Material to process below:

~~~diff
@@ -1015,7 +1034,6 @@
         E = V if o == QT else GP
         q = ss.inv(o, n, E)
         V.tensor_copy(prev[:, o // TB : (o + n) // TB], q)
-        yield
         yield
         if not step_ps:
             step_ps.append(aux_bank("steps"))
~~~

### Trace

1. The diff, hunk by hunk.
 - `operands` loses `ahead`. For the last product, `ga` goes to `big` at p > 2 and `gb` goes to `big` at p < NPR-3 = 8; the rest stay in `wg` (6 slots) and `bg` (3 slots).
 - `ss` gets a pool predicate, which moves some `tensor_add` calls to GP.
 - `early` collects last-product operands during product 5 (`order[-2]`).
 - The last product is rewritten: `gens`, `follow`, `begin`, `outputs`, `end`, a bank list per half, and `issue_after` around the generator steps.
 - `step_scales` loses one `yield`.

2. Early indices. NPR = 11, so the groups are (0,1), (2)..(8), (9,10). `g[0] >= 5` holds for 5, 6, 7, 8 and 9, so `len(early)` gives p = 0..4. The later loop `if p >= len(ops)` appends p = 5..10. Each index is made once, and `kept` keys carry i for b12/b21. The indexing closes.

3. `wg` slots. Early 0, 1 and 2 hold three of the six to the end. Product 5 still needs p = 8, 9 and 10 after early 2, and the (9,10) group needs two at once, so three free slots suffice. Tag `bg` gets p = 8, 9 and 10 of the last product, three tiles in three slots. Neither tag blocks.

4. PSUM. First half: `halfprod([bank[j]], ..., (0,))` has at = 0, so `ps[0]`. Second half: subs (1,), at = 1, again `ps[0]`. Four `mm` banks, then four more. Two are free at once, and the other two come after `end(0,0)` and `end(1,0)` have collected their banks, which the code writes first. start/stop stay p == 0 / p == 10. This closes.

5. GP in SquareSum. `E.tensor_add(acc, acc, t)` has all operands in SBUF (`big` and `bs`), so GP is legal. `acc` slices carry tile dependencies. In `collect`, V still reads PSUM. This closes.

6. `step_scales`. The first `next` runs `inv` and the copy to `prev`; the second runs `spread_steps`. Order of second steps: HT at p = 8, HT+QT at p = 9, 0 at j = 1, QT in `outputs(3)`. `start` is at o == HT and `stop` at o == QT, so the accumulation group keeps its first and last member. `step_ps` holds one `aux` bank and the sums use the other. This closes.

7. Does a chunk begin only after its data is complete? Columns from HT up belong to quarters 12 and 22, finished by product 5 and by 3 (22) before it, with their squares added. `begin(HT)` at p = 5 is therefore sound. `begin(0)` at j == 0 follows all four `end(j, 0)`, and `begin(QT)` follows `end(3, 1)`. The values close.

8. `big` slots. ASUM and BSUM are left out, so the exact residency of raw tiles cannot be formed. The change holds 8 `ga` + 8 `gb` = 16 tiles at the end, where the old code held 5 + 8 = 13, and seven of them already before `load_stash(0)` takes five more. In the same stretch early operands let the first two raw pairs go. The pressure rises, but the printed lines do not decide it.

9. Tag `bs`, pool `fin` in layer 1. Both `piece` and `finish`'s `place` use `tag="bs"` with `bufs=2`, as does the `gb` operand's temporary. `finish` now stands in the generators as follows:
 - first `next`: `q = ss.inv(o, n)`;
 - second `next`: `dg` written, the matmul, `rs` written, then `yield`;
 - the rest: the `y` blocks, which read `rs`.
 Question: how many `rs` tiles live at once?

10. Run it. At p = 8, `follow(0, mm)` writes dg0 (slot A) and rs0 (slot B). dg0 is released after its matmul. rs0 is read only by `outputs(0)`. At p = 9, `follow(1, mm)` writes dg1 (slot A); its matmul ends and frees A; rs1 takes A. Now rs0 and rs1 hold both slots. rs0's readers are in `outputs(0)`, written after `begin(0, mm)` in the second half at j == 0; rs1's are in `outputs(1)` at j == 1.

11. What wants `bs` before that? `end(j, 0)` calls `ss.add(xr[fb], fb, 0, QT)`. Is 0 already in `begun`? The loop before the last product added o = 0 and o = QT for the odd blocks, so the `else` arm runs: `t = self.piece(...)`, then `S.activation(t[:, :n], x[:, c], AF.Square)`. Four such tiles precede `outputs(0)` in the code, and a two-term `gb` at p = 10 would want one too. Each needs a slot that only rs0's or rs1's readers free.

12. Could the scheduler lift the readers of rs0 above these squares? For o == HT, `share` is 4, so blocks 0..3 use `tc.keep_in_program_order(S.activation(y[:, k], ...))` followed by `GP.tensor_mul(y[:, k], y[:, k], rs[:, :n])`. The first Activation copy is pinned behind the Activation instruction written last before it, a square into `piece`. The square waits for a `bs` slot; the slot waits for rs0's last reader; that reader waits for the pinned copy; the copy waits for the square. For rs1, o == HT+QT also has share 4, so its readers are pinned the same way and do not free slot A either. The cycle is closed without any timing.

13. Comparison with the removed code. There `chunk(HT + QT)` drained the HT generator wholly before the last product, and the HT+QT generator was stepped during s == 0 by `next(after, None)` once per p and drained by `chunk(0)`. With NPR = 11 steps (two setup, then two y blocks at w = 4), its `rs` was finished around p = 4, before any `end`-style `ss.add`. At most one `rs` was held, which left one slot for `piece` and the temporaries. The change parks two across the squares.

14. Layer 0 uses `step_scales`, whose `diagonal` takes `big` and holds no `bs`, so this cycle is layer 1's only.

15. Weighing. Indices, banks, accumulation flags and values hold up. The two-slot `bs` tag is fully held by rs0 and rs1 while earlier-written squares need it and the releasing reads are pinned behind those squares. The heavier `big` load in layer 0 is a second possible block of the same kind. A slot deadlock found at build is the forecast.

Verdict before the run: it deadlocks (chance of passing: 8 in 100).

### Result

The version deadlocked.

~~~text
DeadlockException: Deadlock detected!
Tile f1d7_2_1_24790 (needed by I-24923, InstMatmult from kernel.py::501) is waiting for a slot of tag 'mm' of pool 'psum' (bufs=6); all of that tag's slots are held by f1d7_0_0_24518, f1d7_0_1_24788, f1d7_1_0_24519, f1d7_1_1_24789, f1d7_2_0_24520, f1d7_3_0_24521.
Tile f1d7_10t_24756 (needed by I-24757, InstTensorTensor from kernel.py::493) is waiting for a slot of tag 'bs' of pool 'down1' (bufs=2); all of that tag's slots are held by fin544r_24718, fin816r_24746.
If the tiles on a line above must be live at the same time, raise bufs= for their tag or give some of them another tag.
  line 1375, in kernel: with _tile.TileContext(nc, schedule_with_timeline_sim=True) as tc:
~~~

End of Material to process.

> _What needs to be done_
Some lines in the data above hold the string "rest". Find and copy each of them.

> _Solution for this task_
 - `operands` loses `ahead`. For the last product, `ga` goes to `big` at p > 2 and `gb` goes to `big` at p < NPR-3 = 8; the rest stay in `wg` (6 slots) and `bg` (3 slots).
 - the rest: the `y` blocks, which read `rs`.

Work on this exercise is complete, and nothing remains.